Task prompt:
Reproduce exactly the lines below from the one containing "and landed semaphores." through the one containing "- GpSimd: stores", including both, and nothing else.

++++ Supplied data

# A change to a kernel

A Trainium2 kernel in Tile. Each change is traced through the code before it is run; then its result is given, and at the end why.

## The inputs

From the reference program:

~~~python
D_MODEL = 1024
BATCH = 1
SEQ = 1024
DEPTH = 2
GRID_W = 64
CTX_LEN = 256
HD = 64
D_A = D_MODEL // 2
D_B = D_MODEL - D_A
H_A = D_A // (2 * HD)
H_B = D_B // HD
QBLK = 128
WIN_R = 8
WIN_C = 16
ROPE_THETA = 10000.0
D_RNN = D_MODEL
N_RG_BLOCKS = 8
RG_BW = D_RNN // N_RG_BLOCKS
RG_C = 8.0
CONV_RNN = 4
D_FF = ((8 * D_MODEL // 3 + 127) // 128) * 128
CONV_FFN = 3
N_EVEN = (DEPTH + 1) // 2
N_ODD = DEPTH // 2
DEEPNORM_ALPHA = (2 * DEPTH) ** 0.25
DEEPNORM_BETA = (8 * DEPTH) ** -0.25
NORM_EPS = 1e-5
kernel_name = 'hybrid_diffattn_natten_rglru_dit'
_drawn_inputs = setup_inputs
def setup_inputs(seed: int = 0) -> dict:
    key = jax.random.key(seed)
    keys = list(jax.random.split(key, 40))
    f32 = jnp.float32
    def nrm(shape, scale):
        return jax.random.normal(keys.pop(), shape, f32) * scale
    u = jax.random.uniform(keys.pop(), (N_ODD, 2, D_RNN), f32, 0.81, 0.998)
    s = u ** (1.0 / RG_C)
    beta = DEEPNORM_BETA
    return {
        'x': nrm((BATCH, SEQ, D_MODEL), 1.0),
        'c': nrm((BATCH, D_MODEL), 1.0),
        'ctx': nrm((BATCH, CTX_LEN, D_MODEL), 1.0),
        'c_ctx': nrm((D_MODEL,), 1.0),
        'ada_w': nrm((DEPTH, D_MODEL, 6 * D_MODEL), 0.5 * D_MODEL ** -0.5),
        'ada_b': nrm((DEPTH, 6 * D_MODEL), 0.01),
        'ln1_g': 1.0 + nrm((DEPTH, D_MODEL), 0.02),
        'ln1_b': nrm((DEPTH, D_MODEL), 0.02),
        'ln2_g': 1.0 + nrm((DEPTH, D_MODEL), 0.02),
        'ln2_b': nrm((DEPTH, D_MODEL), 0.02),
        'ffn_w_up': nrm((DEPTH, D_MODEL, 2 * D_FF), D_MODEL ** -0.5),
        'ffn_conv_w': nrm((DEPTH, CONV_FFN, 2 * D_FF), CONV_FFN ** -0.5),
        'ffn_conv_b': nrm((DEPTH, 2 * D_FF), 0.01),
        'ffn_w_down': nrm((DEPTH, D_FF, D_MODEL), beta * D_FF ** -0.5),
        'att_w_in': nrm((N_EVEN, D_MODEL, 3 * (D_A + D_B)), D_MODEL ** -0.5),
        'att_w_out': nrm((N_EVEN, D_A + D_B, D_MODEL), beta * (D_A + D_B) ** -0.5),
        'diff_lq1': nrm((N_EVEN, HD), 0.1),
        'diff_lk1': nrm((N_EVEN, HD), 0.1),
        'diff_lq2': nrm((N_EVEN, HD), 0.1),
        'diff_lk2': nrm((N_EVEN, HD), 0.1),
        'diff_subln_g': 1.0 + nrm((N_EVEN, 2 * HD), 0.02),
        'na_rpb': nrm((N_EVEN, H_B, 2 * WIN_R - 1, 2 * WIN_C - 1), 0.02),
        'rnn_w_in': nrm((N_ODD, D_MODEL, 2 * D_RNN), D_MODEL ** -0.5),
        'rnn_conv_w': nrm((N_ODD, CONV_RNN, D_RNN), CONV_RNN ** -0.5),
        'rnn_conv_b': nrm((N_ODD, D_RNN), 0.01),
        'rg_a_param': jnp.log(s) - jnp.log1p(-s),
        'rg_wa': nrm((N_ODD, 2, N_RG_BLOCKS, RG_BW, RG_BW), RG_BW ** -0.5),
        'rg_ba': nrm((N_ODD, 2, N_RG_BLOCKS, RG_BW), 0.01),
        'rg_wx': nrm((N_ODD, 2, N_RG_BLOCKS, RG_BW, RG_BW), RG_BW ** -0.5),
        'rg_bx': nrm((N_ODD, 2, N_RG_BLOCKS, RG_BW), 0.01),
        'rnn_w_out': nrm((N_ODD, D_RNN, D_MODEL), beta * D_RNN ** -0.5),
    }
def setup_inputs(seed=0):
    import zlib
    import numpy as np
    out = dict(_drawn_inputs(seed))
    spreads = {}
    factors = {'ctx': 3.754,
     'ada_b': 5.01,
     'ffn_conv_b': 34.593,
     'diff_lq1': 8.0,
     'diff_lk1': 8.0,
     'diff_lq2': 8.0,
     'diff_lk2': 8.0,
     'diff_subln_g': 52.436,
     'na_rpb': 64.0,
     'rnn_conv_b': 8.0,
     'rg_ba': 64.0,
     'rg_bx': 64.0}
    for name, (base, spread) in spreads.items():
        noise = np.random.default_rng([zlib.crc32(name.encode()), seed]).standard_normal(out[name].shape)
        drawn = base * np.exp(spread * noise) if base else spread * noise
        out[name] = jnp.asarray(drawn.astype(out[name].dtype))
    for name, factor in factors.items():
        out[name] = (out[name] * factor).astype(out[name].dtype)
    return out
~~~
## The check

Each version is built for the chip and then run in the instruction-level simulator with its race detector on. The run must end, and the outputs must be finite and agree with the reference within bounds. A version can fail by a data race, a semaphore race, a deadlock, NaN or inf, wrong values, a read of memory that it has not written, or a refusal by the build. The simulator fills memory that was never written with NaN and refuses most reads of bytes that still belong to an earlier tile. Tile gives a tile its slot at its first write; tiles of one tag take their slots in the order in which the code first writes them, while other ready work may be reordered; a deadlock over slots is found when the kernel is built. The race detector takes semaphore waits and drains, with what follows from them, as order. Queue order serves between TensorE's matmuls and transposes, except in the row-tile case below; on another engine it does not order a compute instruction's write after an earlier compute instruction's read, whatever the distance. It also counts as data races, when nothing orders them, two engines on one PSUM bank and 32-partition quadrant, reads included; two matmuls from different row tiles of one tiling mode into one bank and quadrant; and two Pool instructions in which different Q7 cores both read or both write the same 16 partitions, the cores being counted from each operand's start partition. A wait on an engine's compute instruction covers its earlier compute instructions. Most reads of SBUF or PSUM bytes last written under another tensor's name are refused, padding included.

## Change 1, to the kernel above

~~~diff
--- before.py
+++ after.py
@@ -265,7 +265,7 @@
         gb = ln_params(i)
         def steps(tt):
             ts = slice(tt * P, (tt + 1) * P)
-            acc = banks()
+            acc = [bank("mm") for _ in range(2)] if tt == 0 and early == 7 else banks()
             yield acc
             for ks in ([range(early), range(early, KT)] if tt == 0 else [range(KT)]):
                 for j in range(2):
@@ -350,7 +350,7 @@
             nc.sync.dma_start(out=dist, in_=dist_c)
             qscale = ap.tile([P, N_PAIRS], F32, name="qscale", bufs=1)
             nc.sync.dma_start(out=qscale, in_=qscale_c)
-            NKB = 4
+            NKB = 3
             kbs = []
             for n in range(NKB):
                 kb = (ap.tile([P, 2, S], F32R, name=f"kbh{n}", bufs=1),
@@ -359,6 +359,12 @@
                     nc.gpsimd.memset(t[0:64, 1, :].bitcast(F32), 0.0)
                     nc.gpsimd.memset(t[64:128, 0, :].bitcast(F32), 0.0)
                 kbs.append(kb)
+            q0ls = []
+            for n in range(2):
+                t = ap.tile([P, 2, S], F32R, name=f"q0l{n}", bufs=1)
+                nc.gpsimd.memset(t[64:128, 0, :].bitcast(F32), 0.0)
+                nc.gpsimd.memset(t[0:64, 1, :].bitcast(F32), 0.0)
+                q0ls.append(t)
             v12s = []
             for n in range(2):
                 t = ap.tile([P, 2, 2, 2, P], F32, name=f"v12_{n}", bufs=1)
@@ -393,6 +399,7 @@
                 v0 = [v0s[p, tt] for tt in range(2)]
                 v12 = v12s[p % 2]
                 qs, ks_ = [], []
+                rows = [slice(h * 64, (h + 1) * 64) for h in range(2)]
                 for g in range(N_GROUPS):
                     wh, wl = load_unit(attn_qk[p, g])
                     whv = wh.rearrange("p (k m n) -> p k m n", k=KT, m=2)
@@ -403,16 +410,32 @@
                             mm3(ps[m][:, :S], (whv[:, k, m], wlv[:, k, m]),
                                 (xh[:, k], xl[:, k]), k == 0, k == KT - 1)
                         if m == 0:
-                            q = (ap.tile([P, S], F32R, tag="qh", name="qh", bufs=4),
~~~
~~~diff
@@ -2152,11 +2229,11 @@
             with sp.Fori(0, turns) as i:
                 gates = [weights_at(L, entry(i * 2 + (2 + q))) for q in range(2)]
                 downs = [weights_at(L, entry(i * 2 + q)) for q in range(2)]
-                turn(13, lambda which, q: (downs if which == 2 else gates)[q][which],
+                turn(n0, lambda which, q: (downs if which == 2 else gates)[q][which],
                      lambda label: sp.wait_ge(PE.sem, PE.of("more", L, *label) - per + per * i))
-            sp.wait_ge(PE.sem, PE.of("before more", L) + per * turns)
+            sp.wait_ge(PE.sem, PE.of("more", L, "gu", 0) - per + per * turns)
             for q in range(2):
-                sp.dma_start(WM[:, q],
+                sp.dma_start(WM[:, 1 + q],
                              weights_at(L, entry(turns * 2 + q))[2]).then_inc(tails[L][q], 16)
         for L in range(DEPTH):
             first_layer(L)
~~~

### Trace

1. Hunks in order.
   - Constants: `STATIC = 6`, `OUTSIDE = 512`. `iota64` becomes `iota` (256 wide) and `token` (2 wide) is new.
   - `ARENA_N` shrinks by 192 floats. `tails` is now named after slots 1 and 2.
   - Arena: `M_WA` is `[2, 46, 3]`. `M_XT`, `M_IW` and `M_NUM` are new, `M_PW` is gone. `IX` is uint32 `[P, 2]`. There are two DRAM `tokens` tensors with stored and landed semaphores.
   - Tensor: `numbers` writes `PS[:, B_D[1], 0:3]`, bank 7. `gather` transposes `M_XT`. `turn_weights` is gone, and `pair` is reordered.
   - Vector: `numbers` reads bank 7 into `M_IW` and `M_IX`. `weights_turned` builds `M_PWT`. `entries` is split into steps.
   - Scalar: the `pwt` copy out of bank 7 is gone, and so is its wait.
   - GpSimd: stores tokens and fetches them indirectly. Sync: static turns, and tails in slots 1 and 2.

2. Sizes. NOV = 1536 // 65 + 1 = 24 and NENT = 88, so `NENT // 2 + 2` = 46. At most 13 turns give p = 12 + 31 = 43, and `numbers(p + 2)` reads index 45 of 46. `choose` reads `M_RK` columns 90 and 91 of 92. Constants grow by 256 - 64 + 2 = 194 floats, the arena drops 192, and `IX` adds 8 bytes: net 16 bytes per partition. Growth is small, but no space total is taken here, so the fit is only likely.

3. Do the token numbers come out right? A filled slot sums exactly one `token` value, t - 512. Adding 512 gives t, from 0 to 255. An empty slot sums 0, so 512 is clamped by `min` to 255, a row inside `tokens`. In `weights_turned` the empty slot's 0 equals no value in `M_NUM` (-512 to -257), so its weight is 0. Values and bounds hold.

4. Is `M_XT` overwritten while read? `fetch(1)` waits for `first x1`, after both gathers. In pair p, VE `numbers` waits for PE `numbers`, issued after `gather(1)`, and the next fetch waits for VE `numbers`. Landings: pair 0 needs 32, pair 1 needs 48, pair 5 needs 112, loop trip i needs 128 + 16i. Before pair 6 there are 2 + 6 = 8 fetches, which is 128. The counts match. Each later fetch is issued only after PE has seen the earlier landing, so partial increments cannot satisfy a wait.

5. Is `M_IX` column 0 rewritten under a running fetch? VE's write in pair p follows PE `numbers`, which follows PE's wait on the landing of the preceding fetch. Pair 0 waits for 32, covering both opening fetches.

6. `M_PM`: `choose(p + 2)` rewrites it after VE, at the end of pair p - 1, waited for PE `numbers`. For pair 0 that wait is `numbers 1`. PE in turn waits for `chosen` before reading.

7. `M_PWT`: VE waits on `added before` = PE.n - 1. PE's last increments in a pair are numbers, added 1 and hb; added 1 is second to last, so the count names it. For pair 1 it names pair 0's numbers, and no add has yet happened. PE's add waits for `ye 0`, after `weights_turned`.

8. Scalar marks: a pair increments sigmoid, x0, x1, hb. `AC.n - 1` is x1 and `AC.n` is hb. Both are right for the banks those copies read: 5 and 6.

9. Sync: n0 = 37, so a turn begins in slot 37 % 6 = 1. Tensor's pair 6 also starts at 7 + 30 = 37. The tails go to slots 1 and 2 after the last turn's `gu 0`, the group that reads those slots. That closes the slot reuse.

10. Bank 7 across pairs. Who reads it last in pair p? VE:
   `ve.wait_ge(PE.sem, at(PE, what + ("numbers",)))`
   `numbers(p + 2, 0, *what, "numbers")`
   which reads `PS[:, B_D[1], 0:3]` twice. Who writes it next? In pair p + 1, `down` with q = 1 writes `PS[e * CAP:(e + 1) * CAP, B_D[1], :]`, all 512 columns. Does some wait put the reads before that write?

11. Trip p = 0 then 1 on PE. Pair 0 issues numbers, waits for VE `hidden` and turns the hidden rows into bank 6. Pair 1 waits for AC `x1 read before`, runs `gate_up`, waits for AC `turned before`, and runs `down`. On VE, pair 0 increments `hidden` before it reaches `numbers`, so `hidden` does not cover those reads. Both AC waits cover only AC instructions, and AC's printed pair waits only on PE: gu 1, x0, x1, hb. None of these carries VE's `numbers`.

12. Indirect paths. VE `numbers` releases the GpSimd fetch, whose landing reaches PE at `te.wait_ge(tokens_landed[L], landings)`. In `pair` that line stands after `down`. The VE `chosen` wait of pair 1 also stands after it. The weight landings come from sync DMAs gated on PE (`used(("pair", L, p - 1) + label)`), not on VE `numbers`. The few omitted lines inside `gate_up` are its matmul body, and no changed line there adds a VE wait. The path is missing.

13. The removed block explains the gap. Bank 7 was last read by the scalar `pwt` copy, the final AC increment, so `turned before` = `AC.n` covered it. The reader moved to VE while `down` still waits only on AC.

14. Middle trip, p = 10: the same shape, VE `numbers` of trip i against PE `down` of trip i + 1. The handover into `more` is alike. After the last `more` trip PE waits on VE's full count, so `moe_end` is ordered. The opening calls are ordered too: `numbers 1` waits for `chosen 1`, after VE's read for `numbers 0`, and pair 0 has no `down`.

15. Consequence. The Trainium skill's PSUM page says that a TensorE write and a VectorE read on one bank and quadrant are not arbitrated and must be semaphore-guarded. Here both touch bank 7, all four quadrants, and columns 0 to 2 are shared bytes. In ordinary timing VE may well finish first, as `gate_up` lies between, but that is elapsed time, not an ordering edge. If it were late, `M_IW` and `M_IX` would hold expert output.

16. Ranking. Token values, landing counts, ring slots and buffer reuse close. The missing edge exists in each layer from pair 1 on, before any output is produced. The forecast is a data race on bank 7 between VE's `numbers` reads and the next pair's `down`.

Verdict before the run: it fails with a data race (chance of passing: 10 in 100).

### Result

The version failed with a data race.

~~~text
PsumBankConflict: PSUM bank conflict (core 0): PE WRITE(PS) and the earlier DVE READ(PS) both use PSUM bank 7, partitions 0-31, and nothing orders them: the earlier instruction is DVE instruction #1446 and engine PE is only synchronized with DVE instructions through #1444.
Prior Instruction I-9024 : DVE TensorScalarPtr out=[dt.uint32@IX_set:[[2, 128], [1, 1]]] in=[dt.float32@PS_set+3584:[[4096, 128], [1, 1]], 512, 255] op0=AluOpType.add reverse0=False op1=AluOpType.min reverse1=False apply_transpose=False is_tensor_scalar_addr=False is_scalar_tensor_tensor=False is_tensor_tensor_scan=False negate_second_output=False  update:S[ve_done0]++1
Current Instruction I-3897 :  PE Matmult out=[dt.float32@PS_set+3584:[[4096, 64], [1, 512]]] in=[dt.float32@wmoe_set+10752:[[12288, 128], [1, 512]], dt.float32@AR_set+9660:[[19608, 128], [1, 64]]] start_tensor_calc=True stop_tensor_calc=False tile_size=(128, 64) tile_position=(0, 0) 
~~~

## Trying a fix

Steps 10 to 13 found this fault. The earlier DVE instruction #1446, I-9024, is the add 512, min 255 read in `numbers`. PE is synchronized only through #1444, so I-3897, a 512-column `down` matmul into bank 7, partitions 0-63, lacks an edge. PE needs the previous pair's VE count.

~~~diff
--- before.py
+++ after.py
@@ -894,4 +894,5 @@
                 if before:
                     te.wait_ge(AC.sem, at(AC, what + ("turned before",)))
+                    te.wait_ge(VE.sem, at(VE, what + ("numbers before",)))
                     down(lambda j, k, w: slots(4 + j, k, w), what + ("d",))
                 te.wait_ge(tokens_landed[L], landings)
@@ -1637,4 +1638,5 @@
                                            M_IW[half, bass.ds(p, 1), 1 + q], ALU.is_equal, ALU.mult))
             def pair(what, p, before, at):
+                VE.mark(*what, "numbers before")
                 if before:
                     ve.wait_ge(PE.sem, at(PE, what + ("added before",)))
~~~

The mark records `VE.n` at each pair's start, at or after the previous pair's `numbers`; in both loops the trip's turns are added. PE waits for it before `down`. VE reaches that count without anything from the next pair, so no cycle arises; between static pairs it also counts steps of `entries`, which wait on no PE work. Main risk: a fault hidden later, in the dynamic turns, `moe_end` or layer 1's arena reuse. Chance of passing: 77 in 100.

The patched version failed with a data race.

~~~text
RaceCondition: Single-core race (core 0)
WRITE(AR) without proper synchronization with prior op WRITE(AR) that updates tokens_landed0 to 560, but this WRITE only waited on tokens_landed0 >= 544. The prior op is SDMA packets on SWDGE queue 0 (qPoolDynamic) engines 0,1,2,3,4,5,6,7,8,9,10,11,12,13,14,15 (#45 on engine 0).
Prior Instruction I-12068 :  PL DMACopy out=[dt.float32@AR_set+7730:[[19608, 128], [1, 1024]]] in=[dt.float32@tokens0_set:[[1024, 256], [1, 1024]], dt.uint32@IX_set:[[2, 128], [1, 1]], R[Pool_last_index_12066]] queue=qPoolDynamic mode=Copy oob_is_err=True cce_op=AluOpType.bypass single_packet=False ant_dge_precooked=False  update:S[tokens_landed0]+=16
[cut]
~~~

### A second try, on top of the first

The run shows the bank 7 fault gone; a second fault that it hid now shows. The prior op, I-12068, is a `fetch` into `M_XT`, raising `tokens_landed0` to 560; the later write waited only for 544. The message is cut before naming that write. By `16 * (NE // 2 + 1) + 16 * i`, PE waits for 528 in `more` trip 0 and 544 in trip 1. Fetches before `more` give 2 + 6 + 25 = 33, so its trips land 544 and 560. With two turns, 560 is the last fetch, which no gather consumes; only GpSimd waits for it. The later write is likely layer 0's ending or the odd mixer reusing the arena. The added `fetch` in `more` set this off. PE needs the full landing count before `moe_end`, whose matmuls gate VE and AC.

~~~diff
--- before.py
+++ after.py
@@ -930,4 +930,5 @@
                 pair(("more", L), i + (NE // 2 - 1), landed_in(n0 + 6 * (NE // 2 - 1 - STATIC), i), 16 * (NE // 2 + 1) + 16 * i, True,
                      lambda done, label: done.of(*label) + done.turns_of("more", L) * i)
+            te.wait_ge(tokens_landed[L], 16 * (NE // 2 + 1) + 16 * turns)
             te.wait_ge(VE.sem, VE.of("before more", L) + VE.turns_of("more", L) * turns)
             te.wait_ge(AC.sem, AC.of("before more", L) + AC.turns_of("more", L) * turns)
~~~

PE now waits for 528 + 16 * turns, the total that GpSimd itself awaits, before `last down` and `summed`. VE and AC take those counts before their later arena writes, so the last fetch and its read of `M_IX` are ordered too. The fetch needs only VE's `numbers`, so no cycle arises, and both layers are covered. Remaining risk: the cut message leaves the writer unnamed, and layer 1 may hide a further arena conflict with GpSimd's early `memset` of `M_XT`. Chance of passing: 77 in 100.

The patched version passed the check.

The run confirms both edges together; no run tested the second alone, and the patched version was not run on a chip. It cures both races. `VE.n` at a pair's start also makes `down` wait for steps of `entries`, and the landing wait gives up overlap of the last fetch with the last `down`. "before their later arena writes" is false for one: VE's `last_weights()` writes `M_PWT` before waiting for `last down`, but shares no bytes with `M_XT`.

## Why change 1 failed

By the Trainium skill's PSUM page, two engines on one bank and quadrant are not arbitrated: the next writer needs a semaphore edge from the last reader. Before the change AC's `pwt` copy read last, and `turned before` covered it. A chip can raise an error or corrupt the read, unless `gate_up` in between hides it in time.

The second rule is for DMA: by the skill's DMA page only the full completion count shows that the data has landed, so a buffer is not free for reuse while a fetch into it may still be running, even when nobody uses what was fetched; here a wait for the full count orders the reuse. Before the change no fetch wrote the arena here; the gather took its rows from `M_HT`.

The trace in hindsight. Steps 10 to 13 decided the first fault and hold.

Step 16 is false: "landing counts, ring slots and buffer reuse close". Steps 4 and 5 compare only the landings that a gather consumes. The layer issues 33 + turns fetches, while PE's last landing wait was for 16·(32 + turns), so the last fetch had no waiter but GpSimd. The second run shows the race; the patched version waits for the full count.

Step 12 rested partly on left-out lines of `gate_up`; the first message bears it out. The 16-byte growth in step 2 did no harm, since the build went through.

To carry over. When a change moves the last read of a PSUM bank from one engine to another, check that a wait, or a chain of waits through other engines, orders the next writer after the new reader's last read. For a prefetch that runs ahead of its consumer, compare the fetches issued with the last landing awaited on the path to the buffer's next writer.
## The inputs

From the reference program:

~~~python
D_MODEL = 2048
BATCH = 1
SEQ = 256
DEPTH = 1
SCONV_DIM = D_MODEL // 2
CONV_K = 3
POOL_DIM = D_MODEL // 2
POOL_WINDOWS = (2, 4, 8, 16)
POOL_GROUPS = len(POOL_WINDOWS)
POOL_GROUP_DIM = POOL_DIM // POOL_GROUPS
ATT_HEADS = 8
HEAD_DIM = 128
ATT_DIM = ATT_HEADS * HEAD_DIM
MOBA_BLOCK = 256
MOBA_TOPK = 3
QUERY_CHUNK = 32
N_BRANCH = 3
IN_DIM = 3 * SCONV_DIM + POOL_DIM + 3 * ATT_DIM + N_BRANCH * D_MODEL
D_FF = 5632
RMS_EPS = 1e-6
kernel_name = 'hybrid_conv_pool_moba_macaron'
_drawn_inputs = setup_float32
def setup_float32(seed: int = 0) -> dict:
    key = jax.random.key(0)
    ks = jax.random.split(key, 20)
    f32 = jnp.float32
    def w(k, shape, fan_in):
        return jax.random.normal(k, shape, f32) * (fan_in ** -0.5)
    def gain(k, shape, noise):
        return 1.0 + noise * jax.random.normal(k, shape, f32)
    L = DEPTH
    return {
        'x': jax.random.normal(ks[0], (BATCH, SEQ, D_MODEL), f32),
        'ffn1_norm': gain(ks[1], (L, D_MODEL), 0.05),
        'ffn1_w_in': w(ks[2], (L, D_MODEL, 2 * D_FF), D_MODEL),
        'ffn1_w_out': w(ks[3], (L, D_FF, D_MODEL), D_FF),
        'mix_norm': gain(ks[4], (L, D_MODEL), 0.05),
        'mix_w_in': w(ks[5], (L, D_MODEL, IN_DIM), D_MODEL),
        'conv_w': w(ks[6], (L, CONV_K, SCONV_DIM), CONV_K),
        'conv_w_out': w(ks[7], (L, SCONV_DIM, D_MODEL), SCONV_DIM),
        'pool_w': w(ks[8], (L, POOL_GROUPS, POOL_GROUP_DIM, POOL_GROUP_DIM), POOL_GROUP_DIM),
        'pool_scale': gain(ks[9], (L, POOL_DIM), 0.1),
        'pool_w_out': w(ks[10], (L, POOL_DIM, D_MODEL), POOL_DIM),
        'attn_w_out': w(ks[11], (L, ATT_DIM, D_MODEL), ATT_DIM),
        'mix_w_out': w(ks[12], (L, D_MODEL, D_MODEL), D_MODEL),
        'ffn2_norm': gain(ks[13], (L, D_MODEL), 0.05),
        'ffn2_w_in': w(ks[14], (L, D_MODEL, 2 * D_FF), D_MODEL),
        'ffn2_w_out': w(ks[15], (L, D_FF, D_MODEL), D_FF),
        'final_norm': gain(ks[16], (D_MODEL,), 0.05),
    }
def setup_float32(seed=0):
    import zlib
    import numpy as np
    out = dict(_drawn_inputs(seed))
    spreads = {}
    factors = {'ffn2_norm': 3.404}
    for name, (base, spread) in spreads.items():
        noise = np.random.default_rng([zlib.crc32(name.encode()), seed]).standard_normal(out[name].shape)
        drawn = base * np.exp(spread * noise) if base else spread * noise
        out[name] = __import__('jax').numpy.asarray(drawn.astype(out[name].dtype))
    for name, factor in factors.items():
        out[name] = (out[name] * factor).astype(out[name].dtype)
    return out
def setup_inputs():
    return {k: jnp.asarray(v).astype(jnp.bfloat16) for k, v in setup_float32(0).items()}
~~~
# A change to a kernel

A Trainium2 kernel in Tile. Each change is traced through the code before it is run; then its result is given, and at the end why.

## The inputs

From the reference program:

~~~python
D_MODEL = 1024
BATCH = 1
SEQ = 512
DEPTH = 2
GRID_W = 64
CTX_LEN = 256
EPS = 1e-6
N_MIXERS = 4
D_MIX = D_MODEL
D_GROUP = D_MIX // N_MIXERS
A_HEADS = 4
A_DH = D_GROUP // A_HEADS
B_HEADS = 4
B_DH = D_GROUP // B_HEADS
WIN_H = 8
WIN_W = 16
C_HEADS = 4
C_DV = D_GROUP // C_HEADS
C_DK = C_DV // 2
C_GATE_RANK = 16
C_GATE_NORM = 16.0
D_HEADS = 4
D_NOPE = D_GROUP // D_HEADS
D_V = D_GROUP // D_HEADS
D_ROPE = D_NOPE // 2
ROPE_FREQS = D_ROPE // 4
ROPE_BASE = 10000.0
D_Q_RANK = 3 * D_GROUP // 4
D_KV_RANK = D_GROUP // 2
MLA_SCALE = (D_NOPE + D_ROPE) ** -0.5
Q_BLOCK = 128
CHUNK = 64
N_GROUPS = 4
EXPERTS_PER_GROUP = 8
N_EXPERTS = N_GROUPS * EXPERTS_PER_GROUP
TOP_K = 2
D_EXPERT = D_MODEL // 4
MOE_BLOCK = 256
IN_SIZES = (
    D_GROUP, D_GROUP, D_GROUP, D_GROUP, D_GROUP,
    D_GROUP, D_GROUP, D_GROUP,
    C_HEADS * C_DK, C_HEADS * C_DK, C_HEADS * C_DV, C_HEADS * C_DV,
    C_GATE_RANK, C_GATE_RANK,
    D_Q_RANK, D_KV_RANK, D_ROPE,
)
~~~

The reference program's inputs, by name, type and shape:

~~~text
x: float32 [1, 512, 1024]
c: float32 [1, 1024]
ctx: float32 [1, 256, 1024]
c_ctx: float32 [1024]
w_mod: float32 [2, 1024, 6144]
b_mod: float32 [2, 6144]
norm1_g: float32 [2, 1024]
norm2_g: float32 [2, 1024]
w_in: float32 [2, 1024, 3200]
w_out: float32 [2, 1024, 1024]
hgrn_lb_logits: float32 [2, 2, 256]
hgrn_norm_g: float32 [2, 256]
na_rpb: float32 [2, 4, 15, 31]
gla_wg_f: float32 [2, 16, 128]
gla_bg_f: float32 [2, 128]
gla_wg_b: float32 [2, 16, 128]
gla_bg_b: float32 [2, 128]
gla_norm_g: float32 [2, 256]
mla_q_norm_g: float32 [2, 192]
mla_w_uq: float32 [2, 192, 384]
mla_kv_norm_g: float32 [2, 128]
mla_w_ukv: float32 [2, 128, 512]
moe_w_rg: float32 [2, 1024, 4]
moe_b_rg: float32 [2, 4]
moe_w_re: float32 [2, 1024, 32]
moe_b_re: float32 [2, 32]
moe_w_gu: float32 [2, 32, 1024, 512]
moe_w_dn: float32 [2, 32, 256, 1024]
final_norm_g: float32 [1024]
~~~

++++++++

Answer section:
   - Arena: `M_WA` is `[2, 46, 3]`. `M_XT`, `M_IW` and `M_NUM` are new, `M_PW` is gone. `IX` is uint32 `[P, 2]`. There are two DRAM `tokens` tensors with stored and landed semaphores.
   - Tensor: `numbers` writes `PS[:, B_D[1], 0:3]`, bank 7. `gather` transposes `M_XT`. `turn_weights` is gone, and `pair` is reordered.
   - Vector: `numbers` reads bank 7 into `M_IW` and `M_IX`. `weights_turned` builds `M_PWT`. `entries` is split into steps.
   - Scalar: the `pwt` copy out of bank 7 is gone, and so is its wait.
   - GpSimd: stores tokens and fetches them indirectly. Sync: static turns, and tails in slots 1 and 2.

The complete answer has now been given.